The expected answer is a copy of every line in the listing that has the word "follows".

---

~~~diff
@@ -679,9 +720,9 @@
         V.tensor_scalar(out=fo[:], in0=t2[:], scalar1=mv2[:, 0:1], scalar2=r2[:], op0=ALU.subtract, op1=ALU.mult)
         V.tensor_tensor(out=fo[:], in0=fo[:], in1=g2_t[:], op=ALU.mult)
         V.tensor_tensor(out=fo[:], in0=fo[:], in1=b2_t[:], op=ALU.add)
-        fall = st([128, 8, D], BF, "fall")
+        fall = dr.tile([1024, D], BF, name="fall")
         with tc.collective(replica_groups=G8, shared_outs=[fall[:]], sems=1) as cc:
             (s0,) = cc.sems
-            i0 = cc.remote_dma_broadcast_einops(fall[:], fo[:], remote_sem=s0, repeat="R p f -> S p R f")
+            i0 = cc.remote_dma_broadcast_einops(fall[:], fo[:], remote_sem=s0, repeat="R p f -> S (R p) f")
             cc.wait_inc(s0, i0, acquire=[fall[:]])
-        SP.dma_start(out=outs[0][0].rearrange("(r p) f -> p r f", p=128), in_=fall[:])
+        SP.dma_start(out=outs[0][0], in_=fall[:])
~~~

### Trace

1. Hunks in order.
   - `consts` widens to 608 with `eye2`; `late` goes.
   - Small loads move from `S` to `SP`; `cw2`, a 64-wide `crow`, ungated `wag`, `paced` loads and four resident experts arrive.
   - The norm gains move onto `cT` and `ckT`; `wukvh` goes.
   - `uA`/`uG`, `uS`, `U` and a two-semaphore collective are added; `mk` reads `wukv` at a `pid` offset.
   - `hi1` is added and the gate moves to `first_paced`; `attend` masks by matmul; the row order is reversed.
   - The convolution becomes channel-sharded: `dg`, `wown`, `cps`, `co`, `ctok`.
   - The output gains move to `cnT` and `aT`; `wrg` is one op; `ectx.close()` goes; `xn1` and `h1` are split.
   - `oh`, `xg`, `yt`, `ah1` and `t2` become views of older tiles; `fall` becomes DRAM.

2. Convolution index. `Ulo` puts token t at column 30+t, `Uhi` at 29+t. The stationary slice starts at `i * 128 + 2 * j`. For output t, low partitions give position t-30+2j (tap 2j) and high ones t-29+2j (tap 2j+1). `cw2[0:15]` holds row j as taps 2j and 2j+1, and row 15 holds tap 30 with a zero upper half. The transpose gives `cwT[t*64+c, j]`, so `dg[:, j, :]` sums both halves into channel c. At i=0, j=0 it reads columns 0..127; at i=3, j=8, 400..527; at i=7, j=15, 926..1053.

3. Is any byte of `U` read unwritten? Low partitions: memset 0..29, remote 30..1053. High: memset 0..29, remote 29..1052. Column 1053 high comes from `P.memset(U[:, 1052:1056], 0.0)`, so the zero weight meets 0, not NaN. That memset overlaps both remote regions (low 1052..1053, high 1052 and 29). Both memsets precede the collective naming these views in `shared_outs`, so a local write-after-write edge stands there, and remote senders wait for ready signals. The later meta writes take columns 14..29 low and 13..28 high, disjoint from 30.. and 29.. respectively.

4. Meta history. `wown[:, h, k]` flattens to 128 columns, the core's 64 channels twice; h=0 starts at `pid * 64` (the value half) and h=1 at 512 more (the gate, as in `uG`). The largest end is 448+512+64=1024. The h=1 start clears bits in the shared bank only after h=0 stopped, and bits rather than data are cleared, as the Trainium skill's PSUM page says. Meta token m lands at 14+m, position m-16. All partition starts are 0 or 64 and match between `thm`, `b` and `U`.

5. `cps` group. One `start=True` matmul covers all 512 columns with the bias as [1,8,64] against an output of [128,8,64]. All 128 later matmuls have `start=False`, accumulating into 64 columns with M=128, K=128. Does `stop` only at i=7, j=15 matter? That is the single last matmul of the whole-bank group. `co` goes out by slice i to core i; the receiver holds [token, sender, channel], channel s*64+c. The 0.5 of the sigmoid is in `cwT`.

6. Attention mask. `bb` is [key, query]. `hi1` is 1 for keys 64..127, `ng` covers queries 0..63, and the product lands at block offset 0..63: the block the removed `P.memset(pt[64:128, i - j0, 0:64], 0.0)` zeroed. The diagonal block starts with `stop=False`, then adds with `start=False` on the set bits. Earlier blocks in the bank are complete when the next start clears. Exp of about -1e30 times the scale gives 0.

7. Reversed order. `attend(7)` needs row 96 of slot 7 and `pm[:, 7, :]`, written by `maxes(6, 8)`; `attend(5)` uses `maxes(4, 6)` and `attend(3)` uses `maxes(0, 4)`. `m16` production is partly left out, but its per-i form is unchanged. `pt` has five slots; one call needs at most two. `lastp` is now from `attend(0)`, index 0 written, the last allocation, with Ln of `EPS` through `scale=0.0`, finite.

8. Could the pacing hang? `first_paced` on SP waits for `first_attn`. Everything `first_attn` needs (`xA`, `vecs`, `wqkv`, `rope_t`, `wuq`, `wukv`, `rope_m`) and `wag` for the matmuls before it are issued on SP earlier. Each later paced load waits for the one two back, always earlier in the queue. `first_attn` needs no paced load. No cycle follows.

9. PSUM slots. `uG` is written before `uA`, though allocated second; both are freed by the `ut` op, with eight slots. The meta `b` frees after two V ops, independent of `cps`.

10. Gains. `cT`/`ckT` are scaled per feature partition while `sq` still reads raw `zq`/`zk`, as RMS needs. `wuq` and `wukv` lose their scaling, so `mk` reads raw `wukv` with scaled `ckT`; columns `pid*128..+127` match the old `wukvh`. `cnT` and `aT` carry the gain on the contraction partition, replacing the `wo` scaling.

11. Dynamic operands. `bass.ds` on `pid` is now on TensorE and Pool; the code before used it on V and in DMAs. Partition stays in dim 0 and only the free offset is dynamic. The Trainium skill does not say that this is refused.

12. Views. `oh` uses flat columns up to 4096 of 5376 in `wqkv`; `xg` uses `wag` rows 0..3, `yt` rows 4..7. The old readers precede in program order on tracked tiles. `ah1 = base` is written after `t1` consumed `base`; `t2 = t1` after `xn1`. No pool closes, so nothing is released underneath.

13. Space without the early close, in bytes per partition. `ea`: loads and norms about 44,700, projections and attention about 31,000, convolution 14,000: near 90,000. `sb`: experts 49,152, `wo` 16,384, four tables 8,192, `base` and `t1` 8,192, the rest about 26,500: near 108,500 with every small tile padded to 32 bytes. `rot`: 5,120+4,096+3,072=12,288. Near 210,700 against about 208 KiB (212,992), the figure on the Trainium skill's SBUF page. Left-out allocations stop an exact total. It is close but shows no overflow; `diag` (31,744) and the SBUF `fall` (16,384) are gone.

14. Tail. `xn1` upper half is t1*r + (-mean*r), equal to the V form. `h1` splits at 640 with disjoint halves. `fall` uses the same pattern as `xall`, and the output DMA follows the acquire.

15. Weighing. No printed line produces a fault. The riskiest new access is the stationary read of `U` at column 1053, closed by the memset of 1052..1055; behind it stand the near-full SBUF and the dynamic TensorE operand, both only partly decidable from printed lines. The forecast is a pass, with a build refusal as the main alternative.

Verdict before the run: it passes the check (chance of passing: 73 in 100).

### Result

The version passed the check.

---

● COMPLETED EXERCISE:
8. Could the pacing hang? `first_paced` on SP waits for `first_attn`. Everything `first_attn` needs (`xA`, `vecs`, `wqkv`, `rope_t`, `wuq`, `wukv`, `rope_m`) and `wag` for the matmuls before it are issued on SP earlier. Each later paced load waits for the one two back, always earlier in the queue. `first_attn` needs no paced load. No cycle follows.
14. Tail. `xn1` upper half is t1*r + (-mean*r), equal to the V form. `h1` splits at 640 with disjoint halves. `fall` uses the same pattern as `xall`, and the output DMA follows the acquire.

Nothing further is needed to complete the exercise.